TASK TO COMPLETE: Go through the data and retrieve each line that includes the string "skill".
——————
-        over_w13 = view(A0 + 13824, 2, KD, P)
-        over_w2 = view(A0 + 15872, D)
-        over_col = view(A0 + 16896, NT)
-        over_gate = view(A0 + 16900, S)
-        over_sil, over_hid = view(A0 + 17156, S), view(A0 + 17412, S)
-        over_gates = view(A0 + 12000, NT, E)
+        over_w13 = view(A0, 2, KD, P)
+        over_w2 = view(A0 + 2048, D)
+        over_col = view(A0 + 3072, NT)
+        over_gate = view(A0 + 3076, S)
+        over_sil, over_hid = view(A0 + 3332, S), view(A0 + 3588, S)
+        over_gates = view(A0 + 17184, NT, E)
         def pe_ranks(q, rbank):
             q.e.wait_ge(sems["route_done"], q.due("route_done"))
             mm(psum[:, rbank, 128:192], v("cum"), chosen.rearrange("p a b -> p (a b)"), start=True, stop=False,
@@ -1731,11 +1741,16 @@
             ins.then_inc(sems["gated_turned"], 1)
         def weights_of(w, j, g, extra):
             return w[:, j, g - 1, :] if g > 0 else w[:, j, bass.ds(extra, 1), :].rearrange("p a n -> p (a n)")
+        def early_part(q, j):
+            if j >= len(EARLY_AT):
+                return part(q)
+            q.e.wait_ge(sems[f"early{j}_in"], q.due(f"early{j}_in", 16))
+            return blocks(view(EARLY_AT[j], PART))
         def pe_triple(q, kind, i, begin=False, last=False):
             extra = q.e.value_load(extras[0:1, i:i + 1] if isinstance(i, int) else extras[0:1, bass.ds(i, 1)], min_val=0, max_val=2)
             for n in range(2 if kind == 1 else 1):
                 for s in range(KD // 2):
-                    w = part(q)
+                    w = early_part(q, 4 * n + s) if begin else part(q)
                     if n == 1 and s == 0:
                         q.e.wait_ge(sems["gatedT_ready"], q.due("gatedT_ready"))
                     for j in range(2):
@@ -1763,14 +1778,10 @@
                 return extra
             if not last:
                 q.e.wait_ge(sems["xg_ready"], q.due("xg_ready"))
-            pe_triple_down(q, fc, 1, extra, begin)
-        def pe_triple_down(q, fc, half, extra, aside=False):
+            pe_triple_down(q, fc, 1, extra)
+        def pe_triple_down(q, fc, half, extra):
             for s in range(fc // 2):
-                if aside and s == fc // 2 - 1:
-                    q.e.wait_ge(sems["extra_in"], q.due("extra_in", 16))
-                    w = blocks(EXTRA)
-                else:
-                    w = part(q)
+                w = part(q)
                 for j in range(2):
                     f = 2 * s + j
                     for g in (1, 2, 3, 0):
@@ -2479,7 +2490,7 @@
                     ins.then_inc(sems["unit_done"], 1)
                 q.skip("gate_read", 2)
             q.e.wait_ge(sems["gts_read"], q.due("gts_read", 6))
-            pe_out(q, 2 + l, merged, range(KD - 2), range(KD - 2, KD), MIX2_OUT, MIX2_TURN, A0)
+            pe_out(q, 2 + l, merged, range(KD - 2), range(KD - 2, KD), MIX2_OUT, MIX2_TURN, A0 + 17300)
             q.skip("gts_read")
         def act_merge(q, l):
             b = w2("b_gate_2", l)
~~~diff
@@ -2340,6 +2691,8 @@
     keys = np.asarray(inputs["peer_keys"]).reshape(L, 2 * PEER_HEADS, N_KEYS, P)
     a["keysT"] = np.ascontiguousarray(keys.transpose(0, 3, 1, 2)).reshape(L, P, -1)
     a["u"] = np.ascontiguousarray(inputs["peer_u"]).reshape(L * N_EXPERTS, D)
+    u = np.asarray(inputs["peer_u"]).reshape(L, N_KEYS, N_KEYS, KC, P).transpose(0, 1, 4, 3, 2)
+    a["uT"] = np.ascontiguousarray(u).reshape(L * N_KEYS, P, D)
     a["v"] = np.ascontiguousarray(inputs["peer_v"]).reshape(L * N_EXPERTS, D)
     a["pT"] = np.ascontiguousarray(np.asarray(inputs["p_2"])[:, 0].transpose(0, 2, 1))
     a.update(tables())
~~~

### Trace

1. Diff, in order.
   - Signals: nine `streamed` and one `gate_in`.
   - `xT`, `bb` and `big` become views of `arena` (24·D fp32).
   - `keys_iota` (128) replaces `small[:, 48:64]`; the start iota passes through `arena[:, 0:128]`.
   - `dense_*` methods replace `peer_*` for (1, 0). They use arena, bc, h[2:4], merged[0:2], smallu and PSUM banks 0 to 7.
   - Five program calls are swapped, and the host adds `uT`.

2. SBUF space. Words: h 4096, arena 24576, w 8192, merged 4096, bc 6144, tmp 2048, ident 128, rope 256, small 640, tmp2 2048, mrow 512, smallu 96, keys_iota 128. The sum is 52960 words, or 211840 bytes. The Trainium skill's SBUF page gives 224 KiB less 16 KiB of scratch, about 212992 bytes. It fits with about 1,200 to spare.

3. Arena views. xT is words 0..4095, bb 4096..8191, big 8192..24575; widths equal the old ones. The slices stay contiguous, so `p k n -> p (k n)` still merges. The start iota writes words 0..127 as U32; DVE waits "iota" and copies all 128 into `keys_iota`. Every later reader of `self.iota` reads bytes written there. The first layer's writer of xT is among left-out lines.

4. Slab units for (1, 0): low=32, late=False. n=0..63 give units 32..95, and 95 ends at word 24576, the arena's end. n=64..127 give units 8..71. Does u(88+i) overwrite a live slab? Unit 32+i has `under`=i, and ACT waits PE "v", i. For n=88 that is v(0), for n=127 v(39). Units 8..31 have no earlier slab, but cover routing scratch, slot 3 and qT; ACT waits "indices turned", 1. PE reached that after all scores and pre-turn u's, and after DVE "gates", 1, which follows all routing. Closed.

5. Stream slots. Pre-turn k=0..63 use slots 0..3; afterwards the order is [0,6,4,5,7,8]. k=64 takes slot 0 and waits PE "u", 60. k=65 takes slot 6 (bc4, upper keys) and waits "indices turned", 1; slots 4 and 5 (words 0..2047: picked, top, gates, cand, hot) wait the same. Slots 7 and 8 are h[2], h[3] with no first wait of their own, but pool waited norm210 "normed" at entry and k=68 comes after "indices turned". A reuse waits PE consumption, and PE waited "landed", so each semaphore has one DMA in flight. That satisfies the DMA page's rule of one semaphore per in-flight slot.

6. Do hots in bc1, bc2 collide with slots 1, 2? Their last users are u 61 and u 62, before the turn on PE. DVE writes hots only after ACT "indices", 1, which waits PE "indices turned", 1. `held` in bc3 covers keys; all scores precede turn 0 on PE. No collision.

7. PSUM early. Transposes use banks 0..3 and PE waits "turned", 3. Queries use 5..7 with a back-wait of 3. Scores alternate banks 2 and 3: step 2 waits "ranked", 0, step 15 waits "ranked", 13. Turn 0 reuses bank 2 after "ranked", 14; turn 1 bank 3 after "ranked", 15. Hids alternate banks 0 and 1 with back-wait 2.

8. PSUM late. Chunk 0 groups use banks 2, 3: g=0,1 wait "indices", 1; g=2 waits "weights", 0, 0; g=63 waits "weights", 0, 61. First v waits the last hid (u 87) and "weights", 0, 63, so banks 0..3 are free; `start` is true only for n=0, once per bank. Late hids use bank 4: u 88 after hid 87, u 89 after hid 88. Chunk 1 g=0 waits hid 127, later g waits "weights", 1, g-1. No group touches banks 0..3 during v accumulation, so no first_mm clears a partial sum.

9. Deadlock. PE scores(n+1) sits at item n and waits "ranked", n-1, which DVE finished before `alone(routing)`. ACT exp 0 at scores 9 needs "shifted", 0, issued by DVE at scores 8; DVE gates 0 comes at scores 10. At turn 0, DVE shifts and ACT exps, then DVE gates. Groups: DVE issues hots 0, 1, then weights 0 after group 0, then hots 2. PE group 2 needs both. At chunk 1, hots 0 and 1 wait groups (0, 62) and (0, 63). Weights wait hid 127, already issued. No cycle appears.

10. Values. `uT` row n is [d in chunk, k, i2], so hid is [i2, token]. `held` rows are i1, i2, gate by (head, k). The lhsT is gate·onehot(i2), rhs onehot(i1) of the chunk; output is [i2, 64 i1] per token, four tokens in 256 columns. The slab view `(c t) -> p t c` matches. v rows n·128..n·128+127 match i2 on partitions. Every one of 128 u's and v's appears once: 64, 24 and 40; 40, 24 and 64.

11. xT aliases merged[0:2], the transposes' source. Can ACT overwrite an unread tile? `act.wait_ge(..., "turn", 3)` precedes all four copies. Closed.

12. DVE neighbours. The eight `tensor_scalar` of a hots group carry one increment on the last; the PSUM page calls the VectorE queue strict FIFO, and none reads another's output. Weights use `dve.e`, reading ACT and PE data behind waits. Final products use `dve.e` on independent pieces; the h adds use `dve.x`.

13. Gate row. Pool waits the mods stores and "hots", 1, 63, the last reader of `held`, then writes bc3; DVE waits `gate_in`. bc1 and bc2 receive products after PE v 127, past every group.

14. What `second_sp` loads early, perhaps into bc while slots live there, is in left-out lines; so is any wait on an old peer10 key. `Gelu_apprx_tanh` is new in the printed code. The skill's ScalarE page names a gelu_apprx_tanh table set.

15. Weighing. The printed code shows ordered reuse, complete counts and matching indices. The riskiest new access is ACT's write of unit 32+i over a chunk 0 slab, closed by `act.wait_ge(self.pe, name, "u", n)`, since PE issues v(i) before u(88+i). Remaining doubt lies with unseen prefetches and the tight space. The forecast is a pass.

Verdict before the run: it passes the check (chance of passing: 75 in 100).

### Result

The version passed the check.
——————
ANSWER SPACE:
2. SBUF space. Words: h 4096, arena 24576, w 8192, merged 4096, bc 6144, tmp 2048, ident 128, rope 256, small 640, tmp2 2048, mrow 512, smallu 96, keys_iota 128. The sum is 52960 words, or 211840 bytes. The Trainium skill's SBUF page gives 224 KiB less 16 KiB of scratch, about 212992 bytes. It fits with about 1,200 to spare.
14. What `second_sp` loads early, perhaps into bc while slots live there, is in left-out lines; so is any wait on an old peer10 key. `Gelu_apprx_tanh` is new in the printed code. The skill's ScalarE page names a gelu_apprx_tanh table set.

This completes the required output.